_Aim of the task_: For each line below that contains the word "which", make a copy.

_Data provided_:
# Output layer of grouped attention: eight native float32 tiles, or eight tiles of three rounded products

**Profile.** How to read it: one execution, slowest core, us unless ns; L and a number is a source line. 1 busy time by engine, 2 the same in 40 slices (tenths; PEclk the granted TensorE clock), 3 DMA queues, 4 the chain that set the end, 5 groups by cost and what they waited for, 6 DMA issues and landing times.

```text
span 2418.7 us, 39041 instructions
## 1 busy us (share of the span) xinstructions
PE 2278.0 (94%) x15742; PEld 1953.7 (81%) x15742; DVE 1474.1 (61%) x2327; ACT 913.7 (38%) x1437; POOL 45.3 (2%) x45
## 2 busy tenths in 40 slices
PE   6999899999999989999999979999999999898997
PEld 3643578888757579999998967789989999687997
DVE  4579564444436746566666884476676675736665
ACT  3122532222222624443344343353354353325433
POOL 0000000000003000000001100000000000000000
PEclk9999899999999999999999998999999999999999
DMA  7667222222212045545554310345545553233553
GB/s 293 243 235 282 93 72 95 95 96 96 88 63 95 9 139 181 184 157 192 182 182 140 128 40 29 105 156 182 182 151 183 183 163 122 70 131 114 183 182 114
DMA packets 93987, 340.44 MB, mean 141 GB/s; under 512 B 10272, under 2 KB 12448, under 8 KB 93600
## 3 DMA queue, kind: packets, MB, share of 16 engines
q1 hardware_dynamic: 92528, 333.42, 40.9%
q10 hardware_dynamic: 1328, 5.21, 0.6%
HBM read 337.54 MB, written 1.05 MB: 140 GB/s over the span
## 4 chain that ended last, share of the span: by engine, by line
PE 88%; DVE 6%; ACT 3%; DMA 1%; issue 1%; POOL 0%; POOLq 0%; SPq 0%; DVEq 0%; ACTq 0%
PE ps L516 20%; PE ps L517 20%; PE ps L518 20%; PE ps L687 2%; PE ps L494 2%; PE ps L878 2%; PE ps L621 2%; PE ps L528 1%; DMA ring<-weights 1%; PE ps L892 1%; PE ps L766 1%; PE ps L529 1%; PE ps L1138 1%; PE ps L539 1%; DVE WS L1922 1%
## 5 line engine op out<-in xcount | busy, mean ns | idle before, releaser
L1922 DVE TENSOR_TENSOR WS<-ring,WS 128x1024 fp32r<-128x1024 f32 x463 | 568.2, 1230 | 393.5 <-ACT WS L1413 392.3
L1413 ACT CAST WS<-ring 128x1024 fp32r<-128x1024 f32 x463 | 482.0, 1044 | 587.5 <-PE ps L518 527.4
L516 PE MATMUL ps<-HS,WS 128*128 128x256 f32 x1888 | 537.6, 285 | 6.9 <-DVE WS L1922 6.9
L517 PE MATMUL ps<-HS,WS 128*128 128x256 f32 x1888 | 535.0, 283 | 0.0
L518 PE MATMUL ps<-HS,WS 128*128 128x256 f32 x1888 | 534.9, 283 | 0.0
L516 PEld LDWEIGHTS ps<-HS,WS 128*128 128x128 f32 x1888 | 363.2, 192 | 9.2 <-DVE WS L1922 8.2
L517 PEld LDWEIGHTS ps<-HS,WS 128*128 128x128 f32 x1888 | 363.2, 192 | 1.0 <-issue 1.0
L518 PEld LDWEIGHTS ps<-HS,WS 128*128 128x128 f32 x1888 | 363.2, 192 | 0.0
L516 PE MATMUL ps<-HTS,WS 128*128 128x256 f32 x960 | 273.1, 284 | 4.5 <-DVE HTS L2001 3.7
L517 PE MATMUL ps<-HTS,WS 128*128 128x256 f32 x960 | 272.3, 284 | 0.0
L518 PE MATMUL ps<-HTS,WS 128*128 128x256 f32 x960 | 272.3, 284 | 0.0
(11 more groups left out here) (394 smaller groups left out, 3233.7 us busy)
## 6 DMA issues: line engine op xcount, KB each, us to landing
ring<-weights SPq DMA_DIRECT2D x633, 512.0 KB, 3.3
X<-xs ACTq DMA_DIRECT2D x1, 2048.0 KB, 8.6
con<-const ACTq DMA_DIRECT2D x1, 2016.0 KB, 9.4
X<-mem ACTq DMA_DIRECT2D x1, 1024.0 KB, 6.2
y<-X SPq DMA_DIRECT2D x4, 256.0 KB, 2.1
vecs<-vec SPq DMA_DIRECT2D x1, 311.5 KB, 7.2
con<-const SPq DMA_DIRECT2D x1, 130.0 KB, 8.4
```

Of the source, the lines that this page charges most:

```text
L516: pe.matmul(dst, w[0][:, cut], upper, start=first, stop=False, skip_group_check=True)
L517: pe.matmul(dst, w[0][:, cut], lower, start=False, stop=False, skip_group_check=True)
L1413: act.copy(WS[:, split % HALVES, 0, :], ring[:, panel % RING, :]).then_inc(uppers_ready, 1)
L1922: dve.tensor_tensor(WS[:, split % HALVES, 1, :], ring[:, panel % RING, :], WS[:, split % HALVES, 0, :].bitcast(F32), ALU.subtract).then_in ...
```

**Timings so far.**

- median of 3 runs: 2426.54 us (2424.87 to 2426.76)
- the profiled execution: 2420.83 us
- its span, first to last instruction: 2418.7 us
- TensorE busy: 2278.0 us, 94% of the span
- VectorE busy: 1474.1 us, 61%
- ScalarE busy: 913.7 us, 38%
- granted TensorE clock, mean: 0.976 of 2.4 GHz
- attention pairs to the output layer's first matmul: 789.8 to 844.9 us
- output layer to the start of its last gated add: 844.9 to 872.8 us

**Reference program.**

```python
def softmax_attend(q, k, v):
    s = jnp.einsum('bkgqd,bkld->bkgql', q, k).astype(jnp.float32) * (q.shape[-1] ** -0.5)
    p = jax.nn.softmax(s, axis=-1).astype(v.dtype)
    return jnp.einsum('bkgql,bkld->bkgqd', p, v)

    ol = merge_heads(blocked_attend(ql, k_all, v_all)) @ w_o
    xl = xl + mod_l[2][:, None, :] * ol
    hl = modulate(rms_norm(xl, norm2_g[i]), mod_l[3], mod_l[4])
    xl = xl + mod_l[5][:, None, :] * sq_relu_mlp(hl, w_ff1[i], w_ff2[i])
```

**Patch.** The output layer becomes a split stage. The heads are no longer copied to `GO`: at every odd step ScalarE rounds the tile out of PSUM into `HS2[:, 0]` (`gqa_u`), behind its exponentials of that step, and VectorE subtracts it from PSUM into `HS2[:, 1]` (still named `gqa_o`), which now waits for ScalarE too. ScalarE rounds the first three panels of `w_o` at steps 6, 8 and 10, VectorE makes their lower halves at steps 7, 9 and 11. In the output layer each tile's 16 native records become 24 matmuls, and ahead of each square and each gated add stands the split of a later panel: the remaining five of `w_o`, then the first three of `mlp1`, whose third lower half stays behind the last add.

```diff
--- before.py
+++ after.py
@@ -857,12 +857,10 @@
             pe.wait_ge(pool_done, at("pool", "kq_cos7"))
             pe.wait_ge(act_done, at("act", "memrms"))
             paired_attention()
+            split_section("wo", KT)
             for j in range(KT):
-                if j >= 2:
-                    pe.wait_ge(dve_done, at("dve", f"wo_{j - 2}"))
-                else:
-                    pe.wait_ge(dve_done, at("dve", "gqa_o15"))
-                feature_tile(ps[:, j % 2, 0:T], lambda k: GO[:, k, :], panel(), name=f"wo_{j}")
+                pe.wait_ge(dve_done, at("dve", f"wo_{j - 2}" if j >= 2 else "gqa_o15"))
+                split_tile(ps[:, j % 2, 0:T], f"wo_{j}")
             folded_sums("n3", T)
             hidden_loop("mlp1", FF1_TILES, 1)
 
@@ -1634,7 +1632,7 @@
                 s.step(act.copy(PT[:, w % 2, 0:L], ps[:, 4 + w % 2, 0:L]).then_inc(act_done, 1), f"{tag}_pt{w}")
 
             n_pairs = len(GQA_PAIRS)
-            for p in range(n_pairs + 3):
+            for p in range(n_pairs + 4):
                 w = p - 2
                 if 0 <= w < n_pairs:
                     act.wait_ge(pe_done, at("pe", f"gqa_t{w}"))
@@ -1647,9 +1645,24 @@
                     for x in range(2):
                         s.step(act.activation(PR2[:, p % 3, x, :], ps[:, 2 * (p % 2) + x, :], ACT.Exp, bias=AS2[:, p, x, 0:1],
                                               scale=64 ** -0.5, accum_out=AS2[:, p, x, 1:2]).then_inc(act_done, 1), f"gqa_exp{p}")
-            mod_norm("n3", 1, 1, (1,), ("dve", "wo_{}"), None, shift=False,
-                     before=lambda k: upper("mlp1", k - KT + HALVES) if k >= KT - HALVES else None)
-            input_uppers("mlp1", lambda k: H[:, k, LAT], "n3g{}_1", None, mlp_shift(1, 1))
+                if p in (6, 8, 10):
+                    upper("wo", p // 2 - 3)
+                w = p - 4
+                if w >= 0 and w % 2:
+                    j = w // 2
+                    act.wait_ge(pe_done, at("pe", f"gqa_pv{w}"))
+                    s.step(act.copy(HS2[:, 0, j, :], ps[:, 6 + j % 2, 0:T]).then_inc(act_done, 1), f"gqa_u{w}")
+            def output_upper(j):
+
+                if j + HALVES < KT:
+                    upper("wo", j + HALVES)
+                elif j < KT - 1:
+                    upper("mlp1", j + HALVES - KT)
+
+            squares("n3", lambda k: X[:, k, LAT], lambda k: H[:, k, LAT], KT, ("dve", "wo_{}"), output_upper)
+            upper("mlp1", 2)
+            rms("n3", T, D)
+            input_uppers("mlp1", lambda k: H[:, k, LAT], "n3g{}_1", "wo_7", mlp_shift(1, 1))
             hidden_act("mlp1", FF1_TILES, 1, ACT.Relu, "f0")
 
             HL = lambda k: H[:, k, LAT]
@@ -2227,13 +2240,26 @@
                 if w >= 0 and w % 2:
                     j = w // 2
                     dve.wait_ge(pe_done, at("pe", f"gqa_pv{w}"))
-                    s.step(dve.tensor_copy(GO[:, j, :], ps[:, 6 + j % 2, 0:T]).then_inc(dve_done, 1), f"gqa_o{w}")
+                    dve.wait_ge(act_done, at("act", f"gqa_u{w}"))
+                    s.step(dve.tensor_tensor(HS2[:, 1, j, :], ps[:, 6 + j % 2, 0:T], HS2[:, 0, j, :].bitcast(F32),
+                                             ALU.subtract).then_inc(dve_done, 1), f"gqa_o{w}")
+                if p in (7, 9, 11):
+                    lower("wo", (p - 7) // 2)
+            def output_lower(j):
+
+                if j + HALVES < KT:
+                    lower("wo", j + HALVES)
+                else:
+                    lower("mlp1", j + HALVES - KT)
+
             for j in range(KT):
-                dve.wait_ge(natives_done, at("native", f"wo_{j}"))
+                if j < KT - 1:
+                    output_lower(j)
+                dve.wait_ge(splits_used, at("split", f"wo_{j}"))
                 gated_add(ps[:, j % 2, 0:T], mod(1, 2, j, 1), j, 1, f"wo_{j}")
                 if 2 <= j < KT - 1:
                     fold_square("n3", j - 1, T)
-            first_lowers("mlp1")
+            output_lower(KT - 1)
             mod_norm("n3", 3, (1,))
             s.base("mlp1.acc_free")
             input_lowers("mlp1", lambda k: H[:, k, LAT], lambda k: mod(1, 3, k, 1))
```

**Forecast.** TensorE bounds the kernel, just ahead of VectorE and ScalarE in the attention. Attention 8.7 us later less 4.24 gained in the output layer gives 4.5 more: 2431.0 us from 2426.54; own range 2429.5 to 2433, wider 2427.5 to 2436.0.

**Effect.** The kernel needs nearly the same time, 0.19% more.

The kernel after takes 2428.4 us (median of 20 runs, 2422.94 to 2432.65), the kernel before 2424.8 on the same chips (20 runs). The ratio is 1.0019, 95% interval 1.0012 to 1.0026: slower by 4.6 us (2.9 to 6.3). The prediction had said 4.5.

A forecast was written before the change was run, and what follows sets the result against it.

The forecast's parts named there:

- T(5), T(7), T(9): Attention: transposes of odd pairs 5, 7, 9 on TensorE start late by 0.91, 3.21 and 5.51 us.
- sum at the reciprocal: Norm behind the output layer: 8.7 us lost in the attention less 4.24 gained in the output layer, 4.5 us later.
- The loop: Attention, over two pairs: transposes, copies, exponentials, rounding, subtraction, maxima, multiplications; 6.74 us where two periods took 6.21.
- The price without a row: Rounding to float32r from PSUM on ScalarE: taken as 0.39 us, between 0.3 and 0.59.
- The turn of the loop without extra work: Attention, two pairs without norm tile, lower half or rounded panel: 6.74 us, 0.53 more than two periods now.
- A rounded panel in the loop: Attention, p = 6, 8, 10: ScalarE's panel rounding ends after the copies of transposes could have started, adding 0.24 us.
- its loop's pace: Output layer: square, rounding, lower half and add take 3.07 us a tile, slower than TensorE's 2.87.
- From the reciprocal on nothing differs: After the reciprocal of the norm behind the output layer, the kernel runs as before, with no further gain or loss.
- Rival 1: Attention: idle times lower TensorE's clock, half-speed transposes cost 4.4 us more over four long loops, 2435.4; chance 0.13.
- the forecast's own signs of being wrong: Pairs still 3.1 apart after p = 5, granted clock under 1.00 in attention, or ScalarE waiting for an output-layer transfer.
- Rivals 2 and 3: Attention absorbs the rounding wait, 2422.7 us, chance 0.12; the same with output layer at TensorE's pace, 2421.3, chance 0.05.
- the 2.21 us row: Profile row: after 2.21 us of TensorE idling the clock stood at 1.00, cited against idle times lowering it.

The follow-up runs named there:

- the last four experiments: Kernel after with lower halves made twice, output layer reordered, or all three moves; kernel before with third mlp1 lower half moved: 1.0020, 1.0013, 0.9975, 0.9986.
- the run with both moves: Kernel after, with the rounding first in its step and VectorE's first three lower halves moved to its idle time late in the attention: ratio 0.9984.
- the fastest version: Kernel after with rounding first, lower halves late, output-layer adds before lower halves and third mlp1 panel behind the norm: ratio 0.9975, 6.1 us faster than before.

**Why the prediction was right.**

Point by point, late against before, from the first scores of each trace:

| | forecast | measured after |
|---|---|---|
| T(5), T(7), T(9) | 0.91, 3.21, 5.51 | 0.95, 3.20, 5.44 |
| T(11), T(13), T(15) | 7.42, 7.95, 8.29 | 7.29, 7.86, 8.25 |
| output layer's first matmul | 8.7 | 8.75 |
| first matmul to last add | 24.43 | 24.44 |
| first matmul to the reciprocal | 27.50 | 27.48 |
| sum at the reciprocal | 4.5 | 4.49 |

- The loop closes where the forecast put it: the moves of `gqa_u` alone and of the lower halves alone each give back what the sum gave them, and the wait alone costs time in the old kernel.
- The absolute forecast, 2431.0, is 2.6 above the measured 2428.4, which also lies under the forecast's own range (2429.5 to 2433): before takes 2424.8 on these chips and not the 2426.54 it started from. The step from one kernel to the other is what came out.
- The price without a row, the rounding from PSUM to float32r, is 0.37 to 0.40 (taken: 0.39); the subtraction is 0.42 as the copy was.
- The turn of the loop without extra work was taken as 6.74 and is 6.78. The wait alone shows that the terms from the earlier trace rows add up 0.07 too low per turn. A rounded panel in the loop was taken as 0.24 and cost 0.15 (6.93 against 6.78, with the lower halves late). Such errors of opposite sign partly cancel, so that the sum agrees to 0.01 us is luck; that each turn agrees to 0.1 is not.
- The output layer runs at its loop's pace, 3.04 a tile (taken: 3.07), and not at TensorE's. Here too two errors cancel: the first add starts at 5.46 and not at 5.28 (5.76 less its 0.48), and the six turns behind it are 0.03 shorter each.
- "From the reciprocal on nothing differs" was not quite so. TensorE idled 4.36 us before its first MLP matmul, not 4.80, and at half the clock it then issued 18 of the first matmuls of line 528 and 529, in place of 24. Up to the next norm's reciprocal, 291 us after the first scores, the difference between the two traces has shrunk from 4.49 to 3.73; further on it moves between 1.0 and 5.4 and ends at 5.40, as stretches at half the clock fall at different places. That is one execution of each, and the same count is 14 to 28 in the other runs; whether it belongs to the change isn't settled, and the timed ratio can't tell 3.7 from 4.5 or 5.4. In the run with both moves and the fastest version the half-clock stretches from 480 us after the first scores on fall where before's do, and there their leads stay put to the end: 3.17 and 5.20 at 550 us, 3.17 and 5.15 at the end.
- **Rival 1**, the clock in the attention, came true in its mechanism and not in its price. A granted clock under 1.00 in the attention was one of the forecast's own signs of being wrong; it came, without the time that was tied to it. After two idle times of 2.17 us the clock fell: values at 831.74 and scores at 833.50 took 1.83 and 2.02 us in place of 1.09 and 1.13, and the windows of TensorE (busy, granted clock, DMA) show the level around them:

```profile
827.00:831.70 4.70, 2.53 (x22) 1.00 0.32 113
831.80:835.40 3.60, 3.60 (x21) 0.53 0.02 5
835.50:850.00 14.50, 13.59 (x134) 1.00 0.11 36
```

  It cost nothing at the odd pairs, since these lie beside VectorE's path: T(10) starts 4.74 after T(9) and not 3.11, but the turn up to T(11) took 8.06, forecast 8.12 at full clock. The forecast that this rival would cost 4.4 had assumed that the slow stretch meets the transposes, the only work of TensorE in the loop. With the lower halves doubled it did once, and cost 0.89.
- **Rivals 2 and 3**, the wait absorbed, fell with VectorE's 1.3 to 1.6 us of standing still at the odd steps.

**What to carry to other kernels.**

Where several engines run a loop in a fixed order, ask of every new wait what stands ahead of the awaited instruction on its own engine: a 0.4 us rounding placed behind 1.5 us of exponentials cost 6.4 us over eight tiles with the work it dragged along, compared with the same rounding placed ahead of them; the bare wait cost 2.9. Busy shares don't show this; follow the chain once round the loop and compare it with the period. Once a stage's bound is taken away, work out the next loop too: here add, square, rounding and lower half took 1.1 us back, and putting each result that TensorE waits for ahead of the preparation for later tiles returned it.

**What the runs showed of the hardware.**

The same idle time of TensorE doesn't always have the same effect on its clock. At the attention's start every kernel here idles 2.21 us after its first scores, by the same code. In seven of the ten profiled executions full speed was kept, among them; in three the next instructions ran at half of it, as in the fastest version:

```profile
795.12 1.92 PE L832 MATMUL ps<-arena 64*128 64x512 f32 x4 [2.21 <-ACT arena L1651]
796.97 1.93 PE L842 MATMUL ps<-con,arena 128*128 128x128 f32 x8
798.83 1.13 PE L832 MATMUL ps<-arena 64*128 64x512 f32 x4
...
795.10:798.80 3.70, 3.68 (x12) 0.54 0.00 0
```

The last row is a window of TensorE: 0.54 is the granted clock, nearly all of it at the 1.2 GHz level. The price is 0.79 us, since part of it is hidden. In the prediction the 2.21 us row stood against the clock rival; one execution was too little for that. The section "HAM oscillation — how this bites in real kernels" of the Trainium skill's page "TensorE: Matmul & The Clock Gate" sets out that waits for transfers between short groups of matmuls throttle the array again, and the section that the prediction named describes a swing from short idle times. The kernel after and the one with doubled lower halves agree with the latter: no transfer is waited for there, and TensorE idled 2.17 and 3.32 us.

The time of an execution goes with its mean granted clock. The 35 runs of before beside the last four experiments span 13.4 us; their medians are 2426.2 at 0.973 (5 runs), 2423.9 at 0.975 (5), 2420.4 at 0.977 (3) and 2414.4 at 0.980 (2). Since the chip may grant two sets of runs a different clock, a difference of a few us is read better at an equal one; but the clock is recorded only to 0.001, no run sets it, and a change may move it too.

_Answer area_:
**Patch.** The output layer becomes a split stage. The heads are no longer copied to `GO`: at every odd step ScalarE rounds the tile out of PSUM into `HS2[:, 0]` (`gqa_u`), behind its exponentials of that step, and VectorE subtracts it from PSUM into `HS2[:, 1]` (still named `gqa_o`), which now waits for ScalarE too. ScalarE rounds the first three panels of `w_o` at steps 6, 8 and 10, VectorE makes their lower halves at steps 7, 9 and 11. In the output layer each tile's 16 native records become 24 matmuls, and ahead of each square and each gated add stands the split of a later panel: the remaining five of `w_o`, then the first three of `mlp1`, whose third lower half stays behind the last add.
- The absolute forecast, 2431.0, is 2.6 above the measured 2428.4, which also lies under the forecast's own range (2429.5 to 2433): before takes 2424.8 on these chips and not the 2426.54 it started from. The step from one kernel to the other is what came out.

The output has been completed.